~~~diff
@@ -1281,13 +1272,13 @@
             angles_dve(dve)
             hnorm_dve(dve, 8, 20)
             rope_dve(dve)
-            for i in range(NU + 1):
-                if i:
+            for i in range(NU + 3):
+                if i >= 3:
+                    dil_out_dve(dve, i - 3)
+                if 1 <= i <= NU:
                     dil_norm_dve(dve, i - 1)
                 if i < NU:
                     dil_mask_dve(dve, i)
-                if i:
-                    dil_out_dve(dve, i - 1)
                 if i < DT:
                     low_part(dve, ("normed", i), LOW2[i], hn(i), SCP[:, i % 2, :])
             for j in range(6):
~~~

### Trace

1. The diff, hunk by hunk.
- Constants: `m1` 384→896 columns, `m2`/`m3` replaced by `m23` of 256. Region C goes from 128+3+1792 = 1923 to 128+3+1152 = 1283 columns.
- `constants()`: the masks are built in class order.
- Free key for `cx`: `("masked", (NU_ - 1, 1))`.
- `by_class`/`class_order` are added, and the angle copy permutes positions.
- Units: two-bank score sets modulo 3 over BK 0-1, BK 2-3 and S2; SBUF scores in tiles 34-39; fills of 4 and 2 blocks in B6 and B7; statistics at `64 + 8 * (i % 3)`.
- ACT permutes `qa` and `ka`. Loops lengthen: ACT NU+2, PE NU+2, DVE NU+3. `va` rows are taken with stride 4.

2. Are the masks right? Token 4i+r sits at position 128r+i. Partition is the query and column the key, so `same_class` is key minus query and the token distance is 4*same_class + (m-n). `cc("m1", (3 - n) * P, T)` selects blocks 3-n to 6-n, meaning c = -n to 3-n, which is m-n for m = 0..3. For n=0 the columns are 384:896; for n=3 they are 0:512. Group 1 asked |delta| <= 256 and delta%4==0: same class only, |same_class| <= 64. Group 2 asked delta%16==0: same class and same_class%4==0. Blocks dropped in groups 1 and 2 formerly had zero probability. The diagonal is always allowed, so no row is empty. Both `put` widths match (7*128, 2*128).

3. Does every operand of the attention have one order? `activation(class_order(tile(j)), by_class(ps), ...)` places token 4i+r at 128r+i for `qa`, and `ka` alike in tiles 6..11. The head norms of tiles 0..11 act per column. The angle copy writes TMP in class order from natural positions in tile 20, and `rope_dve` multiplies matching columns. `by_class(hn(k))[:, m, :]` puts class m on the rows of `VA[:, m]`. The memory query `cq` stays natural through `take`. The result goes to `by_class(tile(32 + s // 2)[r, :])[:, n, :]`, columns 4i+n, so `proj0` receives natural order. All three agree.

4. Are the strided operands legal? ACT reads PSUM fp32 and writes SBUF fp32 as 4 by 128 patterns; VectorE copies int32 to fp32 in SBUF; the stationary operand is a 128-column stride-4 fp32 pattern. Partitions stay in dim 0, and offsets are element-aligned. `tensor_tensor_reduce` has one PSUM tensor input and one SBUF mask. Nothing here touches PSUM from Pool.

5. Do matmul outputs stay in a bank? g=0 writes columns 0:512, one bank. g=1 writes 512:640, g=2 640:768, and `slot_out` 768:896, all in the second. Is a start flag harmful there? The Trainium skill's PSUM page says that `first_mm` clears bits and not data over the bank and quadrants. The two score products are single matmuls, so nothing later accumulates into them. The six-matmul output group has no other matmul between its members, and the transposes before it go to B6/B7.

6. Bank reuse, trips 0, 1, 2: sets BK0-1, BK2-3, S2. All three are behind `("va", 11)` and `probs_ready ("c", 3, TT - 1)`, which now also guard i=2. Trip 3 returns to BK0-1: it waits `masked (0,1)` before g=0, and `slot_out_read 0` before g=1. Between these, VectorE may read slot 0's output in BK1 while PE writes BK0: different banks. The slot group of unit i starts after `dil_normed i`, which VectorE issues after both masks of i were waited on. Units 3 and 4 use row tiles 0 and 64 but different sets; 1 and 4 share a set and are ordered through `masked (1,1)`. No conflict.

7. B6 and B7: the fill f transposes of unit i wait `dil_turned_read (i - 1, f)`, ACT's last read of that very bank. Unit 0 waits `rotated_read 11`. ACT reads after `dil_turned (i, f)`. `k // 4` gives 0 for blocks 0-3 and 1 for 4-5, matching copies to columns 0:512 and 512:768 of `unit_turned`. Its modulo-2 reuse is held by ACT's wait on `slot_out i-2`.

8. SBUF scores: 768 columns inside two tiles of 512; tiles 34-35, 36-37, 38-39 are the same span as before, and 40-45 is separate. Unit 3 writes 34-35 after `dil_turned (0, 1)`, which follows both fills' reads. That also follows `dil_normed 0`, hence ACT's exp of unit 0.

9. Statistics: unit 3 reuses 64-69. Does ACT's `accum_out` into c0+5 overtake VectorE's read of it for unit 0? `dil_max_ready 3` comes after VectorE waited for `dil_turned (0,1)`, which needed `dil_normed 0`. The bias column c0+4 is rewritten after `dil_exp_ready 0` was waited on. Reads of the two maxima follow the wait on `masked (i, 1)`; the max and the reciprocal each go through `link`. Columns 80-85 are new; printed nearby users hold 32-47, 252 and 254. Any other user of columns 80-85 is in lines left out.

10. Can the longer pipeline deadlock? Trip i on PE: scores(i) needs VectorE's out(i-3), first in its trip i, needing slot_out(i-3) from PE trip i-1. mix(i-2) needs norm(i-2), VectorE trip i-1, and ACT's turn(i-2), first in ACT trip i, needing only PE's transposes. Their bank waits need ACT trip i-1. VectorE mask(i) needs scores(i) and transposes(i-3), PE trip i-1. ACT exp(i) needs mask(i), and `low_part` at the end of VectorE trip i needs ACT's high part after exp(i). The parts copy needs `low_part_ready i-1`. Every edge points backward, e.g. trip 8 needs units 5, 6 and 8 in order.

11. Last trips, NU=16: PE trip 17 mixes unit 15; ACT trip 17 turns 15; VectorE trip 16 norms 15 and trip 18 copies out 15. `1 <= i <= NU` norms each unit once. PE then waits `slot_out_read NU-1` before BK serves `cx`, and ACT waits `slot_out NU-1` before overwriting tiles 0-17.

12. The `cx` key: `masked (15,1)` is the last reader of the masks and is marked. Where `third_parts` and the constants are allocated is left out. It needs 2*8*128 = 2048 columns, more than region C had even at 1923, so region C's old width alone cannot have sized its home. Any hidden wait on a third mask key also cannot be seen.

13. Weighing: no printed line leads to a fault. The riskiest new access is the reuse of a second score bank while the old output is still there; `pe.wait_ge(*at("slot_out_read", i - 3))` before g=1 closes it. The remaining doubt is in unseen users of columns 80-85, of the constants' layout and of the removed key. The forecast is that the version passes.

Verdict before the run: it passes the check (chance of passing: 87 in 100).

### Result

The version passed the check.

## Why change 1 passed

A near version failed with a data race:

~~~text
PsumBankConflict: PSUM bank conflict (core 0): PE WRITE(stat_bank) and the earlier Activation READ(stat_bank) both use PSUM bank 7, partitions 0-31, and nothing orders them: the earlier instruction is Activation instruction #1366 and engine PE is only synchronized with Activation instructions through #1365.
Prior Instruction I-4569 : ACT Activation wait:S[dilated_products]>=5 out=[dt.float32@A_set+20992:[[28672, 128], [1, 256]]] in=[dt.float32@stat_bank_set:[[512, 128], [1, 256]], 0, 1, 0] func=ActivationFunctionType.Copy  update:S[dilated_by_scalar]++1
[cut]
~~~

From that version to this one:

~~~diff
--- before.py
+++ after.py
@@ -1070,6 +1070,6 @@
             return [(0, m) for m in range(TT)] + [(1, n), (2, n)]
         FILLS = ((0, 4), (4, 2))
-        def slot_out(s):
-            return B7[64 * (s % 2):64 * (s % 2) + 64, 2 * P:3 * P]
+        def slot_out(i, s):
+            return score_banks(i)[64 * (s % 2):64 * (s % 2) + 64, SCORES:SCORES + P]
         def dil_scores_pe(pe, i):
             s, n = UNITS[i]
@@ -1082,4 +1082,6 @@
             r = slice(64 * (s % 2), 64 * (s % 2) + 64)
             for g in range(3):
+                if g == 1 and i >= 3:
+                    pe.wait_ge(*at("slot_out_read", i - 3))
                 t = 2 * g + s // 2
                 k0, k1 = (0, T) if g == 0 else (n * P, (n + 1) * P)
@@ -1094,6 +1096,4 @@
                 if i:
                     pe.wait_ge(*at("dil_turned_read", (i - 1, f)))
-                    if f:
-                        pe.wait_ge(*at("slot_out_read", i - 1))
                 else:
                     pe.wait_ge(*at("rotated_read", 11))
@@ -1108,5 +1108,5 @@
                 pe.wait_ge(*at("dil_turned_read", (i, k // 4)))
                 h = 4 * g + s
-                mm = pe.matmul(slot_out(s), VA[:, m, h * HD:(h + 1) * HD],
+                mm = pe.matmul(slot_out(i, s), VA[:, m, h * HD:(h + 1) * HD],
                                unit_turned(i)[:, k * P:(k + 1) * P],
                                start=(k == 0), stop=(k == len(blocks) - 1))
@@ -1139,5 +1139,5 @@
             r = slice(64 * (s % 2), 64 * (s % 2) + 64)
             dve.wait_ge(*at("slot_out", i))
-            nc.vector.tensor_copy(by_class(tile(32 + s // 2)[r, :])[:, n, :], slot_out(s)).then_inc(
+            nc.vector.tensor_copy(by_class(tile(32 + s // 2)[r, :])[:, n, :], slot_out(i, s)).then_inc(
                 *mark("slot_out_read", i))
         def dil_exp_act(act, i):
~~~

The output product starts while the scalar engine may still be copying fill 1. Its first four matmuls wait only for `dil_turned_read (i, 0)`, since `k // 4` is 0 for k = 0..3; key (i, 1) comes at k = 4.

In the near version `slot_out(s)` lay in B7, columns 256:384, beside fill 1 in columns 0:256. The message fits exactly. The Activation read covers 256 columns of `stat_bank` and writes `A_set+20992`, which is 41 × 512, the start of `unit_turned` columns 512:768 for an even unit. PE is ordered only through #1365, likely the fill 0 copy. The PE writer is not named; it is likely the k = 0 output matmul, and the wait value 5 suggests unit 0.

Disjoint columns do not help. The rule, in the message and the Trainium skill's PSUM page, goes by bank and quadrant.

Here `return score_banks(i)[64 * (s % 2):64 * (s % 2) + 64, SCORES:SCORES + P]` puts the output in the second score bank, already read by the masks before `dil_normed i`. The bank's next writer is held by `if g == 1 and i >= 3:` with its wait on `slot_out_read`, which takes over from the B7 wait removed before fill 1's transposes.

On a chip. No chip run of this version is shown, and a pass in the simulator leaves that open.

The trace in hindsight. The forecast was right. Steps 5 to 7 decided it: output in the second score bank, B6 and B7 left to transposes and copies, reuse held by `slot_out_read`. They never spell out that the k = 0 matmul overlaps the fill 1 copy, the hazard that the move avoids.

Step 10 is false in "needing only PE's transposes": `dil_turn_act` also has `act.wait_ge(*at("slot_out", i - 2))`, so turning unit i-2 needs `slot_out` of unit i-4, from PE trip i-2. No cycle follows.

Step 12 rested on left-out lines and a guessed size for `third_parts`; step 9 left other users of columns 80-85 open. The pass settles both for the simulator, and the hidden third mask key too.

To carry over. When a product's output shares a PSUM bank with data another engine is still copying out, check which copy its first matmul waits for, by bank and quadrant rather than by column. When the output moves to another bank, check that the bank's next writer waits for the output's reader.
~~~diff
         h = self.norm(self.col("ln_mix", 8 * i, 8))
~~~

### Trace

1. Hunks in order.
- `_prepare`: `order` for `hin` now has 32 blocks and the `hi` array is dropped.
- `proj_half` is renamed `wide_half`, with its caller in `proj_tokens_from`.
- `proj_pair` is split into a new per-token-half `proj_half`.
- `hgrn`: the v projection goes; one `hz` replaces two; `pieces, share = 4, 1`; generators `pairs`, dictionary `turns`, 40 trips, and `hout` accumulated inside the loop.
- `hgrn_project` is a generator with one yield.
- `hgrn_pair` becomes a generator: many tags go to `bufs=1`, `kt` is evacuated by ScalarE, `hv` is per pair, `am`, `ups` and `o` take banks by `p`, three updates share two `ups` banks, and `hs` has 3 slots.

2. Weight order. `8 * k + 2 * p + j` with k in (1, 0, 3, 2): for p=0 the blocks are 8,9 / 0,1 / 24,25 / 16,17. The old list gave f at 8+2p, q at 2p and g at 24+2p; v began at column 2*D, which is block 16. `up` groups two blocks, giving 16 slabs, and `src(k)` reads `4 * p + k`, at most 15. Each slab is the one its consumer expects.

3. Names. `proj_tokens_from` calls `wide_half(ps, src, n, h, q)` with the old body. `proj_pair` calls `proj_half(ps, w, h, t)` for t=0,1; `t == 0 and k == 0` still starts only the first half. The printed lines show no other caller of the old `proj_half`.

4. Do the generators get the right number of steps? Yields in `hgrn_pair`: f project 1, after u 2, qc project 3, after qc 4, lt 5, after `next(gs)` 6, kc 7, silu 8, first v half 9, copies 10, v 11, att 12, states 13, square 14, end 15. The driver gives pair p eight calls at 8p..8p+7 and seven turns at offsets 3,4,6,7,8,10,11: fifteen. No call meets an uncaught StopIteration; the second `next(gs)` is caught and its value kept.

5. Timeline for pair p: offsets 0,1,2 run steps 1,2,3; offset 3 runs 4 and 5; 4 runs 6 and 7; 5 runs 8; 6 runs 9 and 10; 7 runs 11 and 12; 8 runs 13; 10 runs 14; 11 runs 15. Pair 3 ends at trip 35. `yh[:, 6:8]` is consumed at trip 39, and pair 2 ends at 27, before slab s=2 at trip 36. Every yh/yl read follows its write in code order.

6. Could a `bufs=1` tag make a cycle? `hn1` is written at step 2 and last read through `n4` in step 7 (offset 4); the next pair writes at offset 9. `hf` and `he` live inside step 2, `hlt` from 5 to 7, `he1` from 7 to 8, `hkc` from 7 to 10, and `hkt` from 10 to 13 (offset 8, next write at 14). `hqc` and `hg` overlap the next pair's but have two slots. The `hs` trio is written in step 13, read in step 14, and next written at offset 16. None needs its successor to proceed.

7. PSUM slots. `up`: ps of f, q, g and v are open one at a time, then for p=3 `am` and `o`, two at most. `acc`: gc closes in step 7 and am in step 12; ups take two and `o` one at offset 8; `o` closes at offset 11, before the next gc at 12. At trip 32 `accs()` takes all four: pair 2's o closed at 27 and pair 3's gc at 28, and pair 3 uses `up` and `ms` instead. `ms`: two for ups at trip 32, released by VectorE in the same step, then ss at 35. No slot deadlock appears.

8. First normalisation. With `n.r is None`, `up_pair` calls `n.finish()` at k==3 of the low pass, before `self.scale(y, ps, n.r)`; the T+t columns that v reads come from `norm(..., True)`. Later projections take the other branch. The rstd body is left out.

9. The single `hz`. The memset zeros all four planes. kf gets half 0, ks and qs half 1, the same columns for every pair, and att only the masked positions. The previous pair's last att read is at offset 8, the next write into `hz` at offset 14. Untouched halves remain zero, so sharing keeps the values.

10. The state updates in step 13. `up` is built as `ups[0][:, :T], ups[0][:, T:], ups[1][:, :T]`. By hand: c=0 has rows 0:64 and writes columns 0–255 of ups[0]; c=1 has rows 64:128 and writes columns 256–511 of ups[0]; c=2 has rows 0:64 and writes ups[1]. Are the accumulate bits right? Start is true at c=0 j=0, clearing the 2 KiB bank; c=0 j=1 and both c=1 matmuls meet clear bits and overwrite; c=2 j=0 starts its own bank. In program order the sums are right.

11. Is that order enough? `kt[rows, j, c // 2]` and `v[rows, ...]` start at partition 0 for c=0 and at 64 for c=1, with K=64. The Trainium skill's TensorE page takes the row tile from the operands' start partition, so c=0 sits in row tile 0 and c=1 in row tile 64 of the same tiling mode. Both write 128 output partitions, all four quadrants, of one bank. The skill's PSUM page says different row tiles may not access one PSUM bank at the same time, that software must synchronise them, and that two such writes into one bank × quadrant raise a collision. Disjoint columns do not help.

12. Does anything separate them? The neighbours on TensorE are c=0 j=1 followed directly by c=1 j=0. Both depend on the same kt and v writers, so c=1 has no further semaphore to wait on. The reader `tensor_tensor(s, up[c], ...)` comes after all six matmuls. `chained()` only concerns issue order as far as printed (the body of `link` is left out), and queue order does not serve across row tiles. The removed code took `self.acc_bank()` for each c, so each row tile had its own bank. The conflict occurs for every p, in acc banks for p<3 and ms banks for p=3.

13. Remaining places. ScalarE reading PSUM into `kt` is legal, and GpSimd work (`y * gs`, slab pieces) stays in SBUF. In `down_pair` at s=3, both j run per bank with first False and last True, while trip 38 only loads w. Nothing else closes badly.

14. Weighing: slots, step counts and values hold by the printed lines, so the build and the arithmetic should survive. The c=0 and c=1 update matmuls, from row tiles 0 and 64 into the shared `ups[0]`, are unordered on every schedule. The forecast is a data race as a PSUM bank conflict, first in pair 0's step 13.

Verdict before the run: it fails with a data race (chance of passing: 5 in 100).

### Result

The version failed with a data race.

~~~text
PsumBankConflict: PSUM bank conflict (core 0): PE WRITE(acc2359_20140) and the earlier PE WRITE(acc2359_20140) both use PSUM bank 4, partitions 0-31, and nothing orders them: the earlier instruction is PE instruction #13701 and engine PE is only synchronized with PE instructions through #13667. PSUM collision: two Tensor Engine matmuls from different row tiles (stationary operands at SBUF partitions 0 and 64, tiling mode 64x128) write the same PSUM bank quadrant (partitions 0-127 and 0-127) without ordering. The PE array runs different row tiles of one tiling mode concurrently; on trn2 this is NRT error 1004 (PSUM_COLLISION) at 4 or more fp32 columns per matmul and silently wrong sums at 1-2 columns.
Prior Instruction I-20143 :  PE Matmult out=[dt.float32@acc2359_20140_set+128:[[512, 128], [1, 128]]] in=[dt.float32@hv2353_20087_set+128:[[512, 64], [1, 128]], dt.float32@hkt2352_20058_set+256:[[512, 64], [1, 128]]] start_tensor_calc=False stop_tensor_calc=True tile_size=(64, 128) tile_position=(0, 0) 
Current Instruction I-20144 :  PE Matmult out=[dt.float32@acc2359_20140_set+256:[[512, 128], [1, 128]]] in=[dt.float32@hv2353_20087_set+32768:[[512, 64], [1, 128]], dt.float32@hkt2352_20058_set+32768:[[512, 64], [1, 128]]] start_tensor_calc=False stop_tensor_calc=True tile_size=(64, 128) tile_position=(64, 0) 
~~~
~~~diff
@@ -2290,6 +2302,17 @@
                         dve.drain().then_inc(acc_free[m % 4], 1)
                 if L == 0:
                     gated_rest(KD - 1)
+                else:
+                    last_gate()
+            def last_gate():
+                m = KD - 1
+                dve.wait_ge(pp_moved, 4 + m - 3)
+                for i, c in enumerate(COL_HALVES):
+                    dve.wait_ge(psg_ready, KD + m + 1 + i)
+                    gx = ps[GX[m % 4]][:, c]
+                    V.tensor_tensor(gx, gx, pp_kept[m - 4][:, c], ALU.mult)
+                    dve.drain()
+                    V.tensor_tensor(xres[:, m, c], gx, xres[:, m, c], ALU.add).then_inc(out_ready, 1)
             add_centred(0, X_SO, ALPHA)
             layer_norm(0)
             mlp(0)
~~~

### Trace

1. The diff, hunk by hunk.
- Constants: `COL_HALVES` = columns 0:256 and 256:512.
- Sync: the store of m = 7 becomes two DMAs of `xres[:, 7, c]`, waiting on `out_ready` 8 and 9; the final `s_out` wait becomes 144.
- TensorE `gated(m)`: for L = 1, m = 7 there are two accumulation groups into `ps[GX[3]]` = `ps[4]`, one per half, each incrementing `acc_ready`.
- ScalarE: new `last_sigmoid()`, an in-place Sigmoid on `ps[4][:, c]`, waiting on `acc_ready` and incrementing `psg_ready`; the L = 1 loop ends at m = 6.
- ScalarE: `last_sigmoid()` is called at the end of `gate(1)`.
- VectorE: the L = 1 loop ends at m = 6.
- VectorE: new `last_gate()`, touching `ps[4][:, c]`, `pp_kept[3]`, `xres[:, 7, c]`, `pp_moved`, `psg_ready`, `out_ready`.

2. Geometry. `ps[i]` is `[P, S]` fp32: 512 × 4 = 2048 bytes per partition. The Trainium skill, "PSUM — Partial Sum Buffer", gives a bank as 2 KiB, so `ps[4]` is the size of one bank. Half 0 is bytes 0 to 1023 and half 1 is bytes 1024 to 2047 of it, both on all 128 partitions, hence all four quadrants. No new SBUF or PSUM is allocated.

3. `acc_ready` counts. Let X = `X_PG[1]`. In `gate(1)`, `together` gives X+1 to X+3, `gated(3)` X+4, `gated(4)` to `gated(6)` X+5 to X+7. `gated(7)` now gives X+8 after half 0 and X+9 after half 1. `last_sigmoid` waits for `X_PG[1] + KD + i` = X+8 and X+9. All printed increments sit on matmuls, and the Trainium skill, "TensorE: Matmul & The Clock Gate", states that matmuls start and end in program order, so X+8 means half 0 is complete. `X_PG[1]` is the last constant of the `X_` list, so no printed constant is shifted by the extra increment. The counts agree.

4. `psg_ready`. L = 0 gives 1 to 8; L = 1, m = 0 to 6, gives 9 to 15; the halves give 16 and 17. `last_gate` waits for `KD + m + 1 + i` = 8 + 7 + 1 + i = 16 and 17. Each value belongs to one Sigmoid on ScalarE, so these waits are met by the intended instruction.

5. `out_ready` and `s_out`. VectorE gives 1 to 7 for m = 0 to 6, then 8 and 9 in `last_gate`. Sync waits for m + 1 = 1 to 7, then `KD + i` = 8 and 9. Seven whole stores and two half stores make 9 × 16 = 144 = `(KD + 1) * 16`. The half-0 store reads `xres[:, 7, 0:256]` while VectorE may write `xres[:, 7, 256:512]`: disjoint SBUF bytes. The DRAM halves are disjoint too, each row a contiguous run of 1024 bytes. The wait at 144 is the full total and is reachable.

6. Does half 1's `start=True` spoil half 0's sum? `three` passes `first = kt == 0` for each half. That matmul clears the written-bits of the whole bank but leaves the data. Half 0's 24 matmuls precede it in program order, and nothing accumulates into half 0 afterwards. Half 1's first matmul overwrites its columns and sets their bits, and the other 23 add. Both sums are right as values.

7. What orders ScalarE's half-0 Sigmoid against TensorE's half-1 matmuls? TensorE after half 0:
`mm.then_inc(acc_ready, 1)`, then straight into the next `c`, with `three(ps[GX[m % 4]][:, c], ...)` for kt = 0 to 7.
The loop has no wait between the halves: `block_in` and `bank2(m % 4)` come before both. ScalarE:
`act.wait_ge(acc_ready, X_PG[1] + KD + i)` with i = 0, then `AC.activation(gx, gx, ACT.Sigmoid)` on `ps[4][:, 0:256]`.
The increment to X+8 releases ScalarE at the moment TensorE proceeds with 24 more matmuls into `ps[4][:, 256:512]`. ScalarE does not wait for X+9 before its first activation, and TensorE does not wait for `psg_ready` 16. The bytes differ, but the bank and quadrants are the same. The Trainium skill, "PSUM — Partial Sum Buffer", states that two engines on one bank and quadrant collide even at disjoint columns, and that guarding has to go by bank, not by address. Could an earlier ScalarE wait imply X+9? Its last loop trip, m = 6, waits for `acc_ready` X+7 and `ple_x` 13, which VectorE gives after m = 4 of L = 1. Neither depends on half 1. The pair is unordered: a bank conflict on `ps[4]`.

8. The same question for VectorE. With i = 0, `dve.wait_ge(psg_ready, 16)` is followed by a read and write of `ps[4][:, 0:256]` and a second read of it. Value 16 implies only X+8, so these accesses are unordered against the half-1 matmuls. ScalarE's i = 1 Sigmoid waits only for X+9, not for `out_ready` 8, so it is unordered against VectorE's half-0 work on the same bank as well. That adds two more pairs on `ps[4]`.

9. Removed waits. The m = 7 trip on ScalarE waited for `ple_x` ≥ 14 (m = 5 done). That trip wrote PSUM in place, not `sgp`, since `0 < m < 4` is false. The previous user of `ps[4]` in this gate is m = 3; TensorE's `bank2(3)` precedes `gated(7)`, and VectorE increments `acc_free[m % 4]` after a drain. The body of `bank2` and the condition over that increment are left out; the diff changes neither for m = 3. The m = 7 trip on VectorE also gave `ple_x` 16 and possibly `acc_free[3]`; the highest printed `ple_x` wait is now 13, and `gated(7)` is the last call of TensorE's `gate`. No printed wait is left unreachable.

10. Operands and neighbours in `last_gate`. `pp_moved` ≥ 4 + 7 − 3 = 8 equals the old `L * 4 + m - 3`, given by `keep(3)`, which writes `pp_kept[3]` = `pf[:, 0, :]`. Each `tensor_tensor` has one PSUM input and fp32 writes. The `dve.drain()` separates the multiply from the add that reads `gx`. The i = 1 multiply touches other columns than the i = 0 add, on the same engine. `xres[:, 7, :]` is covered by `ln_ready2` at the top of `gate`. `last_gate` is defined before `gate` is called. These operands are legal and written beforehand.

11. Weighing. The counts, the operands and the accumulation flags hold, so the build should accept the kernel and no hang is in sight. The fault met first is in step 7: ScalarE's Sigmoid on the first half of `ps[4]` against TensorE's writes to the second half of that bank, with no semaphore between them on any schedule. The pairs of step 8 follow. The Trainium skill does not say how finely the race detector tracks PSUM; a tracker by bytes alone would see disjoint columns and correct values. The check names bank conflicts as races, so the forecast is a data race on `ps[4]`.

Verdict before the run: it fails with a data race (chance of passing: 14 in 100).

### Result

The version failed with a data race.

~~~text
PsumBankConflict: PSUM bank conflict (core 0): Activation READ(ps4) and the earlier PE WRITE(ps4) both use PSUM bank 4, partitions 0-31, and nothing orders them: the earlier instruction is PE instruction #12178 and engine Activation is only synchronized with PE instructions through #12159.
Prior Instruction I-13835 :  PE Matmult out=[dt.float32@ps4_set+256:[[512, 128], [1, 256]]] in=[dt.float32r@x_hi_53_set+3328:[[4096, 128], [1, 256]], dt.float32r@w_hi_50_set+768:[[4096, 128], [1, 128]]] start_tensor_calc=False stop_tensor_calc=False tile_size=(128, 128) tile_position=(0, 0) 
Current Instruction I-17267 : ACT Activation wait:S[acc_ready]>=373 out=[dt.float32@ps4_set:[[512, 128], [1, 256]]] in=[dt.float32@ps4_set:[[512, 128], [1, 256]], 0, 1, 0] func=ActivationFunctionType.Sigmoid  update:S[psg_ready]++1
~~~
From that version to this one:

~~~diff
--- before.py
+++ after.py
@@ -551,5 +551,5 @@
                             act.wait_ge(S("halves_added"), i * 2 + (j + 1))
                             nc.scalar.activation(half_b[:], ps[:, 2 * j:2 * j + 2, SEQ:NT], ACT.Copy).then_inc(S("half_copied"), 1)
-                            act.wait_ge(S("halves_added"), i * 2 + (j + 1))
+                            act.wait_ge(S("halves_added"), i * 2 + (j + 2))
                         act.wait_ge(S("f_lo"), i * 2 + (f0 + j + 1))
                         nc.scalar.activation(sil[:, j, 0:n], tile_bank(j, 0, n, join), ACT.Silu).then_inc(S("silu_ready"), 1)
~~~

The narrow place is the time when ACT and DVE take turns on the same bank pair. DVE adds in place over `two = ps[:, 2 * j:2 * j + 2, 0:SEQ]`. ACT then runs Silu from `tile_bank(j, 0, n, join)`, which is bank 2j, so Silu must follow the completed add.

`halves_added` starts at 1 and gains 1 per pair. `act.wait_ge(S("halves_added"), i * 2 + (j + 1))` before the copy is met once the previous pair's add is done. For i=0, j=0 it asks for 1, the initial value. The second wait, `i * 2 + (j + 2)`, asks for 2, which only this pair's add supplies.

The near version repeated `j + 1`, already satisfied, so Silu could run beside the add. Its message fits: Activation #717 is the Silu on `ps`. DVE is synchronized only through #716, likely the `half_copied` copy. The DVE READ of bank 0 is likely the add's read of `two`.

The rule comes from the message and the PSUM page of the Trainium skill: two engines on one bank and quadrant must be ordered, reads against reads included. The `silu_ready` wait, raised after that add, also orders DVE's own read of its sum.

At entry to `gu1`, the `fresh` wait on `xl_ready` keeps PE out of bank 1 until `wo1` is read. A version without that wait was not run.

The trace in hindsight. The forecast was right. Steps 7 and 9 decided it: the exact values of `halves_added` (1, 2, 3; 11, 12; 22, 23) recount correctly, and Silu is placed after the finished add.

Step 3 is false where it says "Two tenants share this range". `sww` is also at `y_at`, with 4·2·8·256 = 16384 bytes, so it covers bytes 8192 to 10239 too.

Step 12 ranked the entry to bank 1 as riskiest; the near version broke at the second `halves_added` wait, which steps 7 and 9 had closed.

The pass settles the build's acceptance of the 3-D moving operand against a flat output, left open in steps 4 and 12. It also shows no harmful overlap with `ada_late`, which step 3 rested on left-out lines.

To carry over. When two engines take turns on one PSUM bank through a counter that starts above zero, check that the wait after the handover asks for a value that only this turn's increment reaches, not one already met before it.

----------------------------------------

Required action - Find the string "fails" in the entries above and return each line that holds it.

Problem solution -
Verdict before the run: it fails with a data race (chance of passing: 5 in 100).
Verdict before the run: it fails with a data race (chance of passing: 14 in 100).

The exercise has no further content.